HOW TO COMPLETE THIS TASK ::
A line belongs in the answer only if it contains the word "astype"; copy every such line from the listing below.

BEGIN GIVEN RECORDS

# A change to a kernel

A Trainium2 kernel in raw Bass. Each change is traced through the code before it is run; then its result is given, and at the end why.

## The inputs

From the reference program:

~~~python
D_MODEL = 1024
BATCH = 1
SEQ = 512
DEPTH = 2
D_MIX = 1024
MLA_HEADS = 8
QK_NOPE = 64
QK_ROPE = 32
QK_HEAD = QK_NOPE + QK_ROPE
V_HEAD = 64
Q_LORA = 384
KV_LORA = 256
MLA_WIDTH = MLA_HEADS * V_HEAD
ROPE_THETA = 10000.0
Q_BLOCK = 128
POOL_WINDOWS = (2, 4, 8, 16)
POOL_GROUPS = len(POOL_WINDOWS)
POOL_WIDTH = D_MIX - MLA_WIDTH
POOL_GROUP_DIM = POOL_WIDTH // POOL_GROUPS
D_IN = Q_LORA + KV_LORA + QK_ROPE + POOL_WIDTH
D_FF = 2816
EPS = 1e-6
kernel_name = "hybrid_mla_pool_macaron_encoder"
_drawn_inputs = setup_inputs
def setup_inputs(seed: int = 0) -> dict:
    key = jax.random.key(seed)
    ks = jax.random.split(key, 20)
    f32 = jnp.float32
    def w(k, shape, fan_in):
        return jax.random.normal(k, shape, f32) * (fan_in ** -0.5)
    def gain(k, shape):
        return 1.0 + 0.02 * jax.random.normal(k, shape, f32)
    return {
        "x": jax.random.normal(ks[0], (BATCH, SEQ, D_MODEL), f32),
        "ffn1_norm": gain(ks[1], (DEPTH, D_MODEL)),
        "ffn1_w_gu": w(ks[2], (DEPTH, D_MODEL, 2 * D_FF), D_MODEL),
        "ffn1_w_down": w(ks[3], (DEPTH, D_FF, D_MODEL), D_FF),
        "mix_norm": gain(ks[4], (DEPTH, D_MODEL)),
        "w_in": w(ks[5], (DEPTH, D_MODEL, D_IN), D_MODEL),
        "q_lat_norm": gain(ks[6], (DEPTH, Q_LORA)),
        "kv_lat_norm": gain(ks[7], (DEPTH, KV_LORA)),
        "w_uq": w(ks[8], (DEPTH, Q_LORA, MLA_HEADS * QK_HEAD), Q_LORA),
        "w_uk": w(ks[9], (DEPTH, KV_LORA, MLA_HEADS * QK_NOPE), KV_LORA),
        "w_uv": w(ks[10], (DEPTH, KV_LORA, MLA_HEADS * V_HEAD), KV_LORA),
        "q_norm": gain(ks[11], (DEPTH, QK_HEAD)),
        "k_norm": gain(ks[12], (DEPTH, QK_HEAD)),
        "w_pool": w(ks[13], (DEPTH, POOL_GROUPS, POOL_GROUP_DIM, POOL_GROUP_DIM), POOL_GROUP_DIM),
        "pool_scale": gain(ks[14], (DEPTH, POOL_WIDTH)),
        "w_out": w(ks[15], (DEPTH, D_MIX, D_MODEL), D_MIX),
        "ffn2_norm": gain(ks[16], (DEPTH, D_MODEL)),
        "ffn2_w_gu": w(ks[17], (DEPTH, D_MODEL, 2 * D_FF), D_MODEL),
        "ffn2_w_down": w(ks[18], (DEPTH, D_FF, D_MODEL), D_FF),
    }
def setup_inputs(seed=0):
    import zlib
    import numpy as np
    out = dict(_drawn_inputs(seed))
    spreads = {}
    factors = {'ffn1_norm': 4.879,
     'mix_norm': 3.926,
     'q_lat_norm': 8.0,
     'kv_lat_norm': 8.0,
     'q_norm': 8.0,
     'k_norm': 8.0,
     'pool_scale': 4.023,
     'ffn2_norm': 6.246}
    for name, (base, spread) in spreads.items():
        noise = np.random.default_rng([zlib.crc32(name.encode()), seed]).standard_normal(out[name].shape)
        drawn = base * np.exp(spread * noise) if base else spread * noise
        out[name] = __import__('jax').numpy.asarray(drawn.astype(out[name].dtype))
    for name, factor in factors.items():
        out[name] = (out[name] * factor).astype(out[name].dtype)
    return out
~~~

END GIVEN RECORDS

ANSWER SECTION ::
        out[name] = __import__('jax').numpy.asarray(drawn.astype(out[name].dtype))
        out[name] = (out[name] * factor).astype(out[name].dtype)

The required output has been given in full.